[Collected data]
=== Section Start ===
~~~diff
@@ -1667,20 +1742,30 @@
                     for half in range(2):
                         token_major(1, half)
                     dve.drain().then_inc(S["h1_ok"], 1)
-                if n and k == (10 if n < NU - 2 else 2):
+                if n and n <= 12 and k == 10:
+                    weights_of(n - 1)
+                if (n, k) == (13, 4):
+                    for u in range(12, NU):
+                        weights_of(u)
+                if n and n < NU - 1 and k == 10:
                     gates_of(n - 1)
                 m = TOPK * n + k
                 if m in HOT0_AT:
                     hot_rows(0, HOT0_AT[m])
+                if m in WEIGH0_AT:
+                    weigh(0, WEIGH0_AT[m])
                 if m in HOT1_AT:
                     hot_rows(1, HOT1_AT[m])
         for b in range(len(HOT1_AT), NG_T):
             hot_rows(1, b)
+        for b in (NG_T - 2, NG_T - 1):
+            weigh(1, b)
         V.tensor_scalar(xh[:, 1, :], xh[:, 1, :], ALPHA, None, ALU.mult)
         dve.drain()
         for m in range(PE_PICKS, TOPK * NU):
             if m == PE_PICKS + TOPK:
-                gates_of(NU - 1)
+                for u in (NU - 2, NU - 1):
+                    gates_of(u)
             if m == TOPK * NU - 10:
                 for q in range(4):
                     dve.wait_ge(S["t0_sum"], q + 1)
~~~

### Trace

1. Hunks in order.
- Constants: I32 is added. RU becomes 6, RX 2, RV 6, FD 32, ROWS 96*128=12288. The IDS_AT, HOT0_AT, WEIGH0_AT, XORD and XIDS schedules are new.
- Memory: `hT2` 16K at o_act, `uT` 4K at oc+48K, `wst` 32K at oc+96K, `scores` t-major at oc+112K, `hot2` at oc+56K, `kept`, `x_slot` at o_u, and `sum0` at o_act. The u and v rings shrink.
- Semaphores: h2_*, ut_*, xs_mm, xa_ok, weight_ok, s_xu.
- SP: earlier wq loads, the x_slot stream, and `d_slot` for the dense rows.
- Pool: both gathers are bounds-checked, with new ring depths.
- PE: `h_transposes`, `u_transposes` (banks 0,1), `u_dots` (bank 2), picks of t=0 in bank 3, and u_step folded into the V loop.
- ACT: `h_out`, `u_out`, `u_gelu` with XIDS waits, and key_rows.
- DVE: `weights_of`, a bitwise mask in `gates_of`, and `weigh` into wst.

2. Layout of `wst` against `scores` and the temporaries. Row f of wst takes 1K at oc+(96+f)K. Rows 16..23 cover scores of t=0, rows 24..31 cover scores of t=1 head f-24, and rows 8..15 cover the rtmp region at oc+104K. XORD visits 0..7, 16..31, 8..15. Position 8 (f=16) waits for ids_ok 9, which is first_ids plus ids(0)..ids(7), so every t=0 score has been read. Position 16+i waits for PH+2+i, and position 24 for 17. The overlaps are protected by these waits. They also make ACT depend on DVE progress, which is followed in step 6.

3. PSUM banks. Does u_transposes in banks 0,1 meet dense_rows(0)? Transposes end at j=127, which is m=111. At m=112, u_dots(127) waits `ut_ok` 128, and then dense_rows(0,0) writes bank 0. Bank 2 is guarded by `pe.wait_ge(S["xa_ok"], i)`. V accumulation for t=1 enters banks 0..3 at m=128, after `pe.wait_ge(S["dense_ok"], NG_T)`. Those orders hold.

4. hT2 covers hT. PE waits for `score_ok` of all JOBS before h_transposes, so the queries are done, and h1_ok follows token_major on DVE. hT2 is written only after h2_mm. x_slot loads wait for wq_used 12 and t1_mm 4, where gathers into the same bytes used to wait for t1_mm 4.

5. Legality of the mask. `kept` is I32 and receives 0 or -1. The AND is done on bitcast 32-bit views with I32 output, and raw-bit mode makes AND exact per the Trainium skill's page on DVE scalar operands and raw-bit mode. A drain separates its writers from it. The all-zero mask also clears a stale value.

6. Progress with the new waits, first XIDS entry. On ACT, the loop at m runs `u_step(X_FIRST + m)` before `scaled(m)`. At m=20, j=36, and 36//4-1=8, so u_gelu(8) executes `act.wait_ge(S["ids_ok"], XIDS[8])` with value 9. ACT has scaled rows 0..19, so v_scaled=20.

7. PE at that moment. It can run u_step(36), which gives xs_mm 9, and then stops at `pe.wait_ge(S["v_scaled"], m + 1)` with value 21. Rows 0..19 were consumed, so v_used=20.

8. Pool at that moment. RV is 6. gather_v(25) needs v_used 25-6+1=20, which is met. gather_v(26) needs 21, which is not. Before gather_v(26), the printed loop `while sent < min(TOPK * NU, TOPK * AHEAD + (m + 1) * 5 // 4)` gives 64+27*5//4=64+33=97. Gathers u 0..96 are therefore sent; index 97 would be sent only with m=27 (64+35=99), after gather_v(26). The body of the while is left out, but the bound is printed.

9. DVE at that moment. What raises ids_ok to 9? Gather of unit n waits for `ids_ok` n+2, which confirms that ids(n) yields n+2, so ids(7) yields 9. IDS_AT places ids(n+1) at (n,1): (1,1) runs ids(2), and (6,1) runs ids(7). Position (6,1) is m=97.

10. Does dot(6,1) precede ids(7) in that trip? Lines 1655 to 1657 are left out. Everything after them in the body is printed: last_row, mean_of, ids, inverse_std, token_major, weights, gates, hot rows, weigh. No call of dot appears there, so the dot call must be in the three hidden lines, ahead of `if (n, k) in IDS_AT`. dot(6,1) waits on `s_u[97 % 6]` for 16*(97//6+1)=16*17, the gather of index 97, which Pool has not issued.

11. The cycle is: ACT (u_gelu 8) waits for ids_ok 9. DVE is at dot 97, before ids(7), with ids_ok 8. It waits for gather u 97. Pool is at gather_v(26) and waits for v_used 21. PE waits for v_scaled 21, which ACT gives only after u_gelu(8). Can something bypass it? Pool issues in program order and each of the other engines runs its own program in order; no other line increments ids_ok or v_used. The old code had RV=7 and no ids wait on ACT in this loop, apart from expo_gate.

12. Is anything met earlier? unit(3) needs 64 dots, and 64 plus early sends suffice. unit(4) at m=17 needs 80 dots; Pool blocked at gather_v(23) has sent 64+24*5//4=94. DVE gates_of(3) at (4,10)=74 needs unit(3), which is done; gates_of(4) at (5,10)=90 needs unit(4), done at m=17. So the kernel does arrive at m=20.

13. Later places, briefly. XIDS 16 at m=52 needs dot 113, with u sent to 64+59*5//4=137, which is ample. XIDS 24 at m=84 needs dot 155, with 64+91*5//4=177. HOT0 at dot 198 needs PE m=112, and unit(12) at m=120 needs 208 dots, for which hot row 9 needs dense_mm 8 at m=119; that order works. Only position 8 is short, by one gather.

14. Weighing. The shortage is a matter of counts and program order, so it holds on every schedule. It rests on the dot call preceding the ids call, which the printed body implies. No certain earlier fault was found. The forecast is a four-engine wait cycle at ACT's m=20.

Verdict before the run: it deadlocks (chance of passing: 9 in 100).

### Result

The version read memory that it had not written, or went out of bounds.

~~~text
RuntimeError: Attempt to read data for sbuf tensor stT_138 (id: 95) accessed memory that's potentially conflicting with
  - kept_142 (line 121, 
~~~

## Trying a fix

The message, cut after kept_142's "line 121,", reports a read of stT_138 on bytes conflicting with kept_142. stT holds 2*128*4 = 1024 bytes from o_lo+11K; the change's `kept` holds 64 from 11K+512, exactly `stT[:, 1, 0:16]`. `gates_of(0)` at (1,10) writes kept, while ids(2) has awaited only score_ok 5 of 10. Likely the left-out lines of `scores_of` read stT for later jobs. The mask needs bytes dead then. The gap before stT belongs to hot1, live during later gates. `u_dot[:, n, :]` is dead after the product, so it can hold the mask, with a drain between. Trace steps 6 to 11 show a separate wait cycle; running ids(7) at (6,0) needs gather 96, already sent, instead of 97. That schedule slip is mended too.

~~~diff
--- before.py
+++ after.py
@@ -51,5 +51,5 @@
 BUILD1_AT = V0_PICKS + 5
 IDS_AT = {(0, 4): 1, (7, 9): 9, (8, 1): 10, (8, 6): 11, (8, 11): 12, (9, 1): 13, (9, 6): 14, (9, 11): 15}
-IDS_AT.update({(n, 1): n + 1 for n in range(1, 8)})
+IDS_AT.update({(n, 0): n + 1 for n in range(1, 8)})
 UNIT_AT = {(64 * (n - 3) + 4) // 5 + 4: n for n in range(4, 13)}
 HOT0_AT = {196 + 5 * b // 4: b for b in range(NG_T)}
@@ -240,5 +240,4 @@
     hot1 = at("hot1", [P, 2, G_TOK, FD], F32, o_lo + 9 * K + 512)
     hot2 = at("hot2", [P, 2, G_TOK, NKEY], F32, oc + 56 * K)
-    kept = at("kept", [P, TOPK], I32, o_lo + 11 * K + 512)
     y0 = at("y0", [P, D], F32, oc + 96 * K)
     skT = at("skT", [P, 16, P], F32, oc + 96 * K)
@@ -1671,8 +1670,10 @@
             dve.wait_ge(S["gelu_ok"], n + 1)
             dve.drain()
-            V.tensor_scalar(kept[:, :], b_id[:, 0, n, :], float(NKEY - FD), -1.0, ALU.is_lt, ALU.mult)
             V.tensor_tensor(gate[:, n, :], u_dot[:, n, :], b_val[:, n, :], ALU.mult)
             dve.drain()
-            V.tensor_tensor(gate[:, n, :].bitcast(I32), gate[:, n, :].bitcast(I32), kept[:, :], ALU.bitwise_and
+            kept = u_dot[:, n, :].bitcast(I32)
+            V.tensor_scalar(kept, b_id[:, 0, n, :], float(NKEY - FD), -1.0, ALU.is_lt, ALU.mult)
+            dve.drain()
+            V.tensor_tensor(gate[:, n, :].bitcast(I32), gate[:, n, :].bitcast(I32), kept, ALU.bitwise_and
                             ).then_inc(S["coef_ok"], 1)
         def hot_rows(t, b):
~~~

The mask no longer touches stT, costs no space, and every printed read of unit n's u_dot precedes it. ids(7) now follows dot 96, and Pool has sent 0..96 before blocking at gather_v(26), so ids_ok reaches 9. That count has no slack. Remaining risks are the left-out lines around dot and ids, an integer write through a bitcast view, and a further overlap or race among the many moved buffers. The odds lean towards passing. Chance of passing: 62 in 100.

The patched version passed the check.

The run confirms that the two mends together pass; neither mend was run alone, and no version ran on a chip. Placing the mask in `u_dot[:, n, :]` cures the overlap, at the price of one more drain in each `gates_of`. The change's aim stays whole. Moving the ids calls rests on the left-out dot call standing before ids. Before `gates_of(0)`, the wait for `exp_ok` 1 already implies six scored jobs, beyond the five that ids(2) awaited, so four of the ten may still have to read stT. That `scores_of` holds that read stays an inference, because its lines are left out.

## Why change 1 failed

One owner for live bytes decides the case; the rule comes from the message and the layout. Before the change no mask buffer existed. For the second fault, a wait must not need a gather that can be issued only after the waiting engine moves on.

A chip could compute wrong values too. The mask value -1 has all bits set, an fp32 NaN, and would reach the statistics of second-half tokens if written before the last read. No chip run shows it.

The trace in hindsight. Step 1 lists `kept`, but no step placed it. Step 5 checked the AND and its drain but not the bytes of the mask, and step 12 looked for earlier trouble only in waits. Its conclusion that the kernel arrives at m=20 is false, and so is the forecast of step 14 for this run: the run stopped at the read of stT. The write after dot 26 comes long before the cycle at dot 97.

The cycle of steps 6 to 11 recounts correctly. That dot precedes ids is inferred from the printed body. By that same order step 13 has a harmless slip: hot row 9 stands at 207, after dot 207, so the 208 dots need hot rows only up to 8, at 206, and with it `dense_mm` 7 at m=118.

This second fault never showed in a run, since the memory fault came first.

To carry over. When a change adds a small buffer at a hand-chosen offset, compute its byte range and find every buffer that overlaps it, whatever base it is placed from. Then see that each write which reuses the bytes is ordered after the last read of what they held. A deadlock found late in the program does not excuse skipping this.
=== Section End ===
* [What the exercise asks]: Lines from the entries that contain the string "bounds" must be found and copied.

* [Result]:
- Pool: both gathers are bounds-checked, with new ring depths.
The version read memory that it had not written, or went out of bounds.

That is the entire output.